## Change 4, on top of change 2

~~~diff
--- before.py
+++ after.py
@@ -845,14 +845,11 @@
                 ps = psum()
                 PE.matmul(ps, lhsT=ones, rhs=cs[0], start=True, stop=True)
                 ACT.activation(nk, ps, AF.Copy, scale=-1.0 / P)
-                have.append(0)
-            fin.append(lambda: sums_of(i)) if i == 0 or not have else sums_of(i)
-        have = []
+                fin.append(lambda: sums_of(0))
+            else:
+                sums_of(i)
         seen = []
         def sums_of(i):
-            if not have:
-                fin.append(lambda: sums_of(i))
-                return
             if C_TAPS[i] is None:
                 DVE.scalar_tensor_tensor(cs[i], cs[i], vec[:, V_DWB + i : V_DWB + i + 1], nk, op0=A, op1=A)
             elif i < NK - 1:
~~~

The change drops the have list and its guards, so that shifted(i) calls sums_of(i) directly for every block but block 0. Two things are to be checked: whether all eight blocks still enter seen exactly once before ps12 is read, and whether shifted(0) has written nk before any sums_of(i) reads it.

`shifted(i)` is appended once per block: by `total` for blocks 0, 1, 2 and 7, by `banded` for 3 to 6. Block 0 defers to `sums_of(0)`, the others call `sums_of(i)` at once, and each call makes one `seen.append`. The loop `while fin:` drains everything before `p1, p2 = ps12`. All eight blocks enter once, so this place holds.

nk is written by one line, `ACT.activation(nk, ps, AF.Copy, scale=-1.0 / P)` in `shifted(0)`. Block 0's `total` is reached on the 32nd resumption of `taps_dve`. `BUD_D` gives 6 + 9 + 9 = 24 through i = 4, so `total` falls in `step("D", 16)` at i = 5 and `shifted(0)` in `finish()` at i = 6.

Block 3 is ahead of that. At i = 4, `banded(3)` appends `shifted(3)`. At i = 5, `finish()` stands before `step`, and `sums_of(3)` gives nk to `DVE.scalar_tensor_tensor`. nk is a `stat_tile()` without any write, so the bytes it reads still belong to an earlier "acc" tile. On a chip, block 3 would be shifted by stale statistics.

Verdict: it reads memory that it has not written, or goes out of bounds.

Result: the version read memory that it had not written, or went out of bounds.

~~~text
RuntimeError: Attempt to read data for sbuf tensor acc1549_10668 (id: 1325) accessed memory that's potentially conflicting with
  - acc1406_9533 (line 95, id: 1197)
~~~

## Exercise:
Using the data above, repeat exactly the lines that begin at the line with "ps = psum()" and end at the line with "The change drops", both ends included.

## Solution:
                 ps = psum()
                 PE.matmul(ps, lhsT=ones, rhs=cs[0], start=True, stop=True)
                 ACT.activation(nk, ps, AF.Copy, scale=-1.0 / P)
-                have.append(0)
-            fin.append(lambda: sums_of(i)) if i == 0 or not have else sums_of(i)
-        have = []
+                fin.append(lambda: sums_of(0))
+            else:
+                sums_of(i)
         seen = []
         def sums_of(i):
-            if not have:
-                fin.append(lambda: sums_of(i))
-                return
             if C_TAPS[i] is None:
                 DVE.scalar_tensor_tensor(cs[i], cs[i], vec[:, V_DWB + i : V_DWB + i + 1], nk, op0=A, op1=A)
             elif i < NK - 1:
~~~

The change drops the have list and its guards, so that shifted(i) calls sums_of(i) directly for every block but block 0. Two things are to be checked: whether all eight blocks still enter seen exactly once before ps12 is read, and whether shifted(0) has written nk before any sums_of(i) reads it.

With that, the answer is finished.